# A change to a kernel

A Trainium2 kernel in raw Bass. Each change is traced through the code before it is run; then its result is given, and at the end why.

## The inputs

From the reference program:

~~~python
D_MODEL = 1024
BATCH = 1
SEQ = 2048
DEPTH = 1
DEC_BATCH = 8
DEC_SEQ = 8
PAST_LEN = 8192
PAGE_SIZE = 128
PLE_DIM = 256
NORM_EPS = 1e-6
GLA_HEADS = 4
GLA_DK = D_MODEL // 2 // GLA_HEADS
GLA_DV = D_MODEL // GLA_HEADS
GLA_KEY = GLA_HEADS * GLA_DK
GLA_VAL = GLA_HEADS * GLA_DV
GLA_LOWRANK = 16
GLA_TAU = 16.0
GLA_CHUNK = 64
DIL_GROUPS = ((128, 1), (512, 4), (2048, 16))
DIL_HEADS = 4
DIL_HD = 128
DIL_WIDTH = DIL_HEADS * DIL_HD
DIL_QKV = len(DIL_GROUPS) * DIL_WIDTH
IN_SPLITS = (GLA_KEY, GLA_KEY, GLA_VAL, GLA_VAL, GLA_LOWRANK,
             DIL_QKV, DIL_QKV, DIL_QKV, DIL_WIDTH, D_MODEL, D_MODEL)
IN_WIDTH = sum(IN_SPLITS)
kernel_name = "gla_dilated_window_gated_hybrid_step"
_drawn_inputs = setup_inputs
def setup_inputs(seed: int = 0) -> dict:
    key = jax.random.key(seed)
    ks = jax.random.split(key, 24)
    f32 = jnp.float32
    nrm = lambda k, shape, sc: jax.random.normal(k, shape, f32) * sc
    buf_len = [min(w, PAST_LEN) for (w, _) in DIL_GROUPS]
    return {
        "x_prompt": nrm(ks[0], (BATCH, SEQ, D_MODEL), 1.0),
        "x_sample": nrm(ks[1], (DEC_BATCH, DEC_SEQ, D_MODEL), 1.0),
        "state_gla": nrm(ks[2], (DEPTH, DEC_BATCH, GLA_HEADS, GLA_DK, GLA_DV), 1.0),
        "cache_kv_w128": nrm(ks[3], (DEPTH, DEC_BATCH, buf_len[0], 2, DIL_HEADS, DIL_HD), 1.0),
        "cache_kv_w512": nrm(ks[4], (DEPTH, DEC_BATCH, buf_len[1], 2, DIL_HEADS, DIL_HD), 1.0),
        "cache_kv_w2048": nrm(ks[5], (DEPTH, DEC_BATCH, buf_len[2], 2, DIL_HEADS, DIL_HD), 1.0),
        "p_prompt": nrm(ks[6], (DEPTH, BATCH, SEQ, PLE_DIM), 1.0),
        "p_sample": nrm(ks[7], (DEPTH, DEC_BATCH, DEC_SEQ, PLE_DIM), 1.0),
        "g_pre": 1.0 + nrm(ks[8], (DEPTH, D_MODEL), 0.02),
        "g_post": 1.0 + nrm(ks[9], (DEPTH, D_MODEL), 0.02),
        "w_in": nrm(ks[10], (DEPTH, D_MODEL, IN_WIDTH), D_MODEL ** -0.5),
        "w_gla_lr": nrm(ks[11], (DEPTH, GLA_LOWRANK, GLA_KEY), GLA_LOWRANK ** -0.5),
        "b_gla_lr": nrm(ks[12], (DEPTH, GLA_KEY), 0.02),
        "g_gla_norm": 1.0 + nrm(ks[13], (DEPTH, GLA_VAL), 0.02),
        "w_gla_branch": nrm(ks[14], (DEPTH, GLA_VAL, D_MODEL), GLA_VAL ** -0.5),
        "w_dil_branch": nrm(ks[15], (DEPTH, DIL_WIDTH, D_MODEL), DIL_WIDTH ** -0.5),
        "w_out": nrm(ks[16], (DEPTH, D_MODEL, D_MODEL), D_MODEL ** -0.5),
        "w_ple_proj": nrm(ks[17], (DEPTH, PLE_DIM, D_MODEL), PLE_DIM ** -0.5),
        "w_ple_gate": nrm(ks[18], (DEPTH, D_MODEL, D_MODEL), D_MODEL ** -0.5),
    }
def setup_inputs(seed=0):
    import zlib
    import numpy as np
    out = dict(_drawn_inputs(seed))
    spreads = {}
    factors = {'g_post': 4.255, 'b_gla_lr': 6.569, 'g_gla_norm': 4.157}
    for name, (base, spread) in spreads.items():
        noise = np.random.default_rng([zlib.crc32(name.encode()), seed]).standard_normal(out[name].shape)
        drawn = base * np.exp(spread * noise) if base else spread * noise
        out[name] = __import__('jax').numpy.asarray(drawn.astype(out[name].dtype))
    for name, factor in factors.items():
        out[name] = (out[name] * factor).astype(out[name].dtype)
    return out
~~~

□ □ □

• **TRY IT**: Retype exactly the lines from the first line of the records above through the line containing "GLA_VAL = GLA_HEADS * GLA_DV", both included, and nothing else.

• **OUTPUT OF THE EXERCISE**:
# A change to a kernel

A Trainium2 kernel in raw Bass. Each change is traced through the code before it is run; then its result is given, and at the end why.

## The inputs

From the reference program:

~~~python
D_MODEL = 1024
BATCH = 1
SEQ = 2048
DEPTH = 1
DEC_BATCH = 8
DEC_SEQ = 8
PAST_LEN = 8192
PAGE_SIZE = 128
PLE_DIM = 256
NORM_EPS = 1e-6
GLA_HEADS = 4
GLA_DK = D_MODEL // 2 // GLA_HEADS
GLA_DV = D_MODEL // GLA_HEADS
GLA_KEY = GLA_HEADS * GLA_DK
GLA_VAL = GLA_HEADS * GLA_DV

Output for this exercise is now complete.